▶ **Task objective**
Some lines below may hold the string "None". Count them and give only the total.

** Opening Exercise materials block **

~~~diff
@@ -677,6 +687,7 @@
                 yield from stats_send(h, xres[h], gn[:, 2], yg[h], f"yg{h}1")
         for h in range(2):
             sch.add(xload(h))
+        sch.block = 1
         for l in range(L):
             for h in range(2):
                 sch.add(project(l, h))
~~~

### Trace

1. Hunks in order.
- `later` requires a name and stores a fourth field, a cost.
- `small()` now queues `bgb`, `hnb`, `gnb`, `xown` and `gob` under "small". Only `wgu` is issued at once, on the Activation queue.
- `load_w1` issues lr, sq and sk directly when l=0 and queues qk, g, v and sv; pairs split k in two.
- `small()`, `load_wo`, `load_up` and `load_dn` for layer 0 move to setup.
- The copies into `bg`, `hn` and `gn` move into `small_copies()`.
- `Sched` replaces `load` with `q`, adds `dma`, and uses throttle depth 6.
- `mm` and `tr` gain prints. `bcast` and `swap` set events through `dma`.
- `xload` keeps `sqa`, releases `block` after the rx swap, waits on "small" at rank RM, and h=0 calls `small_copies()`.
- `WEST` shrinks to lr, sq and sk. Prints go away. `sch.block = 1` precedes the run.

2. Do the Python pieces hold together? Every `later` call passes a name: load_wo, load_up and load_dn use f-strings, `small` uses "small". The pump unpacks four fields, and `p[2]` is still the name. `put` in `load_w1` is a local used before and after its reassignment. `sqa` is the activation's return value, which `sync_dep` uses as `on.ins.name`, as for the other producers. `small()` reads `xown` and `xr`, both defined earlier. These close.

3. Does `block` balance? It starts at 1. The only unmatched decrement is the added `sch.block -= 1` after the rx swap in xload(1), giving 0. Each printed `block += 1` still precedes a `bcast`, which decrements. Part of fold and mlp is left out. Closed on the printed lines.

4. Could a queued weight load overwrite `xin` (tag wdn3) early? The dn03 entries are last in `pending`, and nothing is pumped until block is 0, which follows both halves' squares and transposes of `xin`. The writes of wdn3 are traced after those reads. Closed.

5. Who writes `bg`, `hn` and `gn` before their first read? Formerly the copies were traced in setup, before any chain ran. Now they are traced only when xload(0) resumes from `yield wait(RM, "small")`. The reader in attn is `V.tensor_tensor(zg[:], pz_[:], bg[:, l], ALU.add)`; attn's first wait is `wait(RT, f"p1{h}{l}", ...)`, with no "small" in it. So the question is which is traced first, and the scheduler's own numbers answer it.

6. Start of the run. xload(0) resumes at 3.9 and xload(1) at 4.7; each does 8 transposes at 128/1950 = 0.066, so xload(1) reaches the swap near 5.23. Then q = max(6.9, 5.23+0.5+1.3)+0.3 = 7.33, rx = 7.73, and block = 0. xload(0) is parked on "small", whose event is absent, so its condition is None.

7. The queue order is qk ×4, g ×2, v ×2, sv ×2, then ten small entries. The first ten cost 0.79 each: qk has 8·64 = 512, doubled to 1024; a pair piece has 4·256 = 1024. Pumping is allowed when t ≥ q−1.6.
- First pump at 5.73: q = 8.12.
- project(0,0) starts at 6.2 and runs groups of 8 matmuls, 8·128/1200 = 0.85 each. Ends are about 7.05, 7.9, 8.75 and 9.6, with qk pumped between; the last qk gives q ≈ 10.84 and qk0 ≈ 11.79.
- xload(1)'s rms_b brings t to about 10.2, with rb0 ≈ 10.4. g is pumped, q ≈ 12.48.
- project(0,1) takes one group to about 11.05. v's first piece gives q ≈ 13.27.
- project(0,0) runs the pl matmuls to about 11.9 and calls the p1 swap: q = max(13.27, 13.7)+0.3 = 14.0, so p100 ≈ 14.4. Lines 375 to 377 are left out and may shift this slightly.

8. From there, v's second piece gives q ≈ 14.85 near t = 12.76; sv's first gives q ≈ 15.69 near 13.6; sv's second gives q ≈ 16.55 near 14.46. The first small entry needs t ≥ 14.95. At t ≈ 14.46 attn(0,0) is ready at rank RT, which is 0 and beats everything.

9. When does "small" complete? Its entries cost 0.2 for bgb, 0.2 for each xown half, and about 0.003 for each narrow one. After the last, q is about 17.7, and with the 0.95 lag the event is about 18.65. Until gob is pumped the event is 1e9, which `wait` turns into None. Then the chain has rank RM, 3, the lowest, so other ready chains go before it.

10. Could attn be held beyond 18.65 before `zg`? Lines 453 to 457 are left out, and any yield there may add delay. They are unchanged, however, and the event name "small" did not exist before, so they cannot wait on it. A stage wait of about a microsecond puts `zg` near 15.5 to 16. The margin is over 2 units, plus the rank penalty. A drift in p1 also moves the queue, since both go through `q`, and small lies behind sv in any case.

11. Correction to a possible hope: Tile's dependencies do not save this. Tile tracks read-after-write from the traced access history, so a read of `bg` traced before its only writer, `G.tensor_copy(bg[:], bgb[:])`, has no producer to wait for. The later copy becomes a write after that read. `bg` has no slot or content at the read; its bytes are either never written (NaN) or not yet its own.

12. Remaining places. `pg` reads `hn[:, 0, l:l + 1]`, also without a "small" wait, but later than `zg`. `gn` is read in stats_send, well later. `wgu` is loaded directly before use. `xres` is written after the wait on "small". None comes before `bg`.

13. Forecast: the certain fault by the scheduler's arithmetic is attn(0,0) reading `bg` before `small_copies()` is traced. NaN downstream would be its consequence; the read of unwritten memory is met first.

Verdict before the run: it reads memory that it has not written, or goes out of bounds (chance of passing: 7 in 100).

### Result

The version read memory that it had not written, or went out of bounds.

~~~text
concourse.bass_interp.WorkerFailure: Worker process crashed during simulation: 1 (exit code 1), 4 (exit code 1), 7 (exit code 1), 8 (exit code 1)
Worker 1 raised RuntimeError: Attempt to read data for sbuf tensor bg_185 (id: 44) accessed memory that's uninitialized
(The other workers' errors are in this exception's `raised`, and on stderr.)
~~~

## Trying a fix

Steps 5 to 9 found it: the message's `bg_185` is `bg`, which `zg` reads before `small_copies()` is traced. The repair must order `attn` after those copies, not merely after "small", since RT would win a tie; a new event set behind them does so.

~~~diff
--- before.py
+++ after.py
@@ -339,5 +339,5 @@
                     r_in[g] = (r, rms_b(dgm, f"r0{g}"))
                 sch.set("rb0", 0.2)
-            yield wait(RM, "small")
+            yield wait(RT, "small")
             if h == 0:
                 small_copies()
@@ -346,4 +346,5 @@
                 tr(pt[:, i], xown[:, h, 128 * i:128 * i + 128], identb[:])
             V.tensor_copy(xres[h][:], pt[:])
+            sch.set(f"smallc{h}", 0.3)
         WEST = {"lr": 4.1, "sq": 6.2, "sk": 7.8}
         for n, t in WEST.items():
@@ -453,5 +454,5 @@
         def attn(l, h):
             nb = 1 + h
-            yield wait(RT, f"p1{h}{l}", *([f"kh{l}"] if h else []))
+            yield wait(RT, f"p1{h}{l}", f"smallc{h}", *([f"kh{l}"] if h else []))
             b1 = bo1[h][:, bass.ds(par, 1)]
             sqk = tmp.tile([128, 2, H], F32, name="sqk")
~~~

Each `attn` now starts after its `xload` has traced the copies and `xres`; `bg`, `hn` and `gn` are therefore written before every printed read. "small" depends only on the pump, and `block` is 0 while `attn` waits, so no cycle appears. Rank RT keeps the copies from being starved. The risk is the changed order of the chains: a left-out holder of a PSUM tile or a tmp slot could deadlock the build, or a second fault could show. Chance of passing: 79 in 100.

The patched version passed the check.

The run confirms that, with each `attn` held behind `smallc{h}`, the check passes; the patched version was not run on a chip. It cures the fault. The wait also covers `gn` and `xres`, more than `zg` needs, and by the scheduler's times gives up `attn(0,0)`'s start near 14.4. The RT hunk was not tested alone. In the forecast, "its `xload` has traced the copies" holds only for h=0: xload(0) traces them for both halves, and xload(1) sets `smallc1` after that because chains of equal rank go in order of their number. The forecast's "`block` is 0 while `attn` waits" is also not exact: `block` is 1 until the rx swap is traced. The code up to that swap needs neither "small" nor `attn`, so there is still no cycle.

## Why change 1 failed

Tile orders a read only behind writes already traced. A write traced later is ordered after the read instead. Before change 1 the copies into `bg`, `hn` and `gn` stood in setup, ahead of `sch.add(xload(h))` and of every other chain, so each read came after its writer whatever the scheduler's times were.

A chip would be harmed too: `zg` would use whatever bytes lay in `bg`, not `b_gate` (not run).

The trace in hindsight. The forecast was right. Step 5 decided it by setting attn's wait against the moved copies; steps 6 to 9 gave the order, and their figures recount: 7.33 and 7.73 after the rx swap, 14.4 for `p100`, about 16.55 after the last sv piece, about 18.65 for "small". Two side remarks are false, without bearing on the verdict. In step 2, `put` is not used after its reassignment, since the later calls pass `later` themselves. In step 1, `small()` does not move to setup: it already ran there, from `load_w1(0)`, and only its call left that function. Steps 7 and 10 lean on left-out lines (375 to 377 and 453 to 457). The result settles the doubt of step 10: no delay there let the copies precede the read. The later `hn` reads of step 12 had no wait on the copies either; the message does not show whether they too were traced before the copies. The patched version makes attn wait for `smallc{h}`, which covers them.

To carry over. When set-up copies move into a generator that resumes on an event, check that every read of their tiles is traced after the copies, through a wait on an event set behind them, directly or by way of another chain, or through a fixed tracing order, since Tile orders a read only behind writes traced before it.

** Closing Exercise materials block **

▶ **Worked solution**
3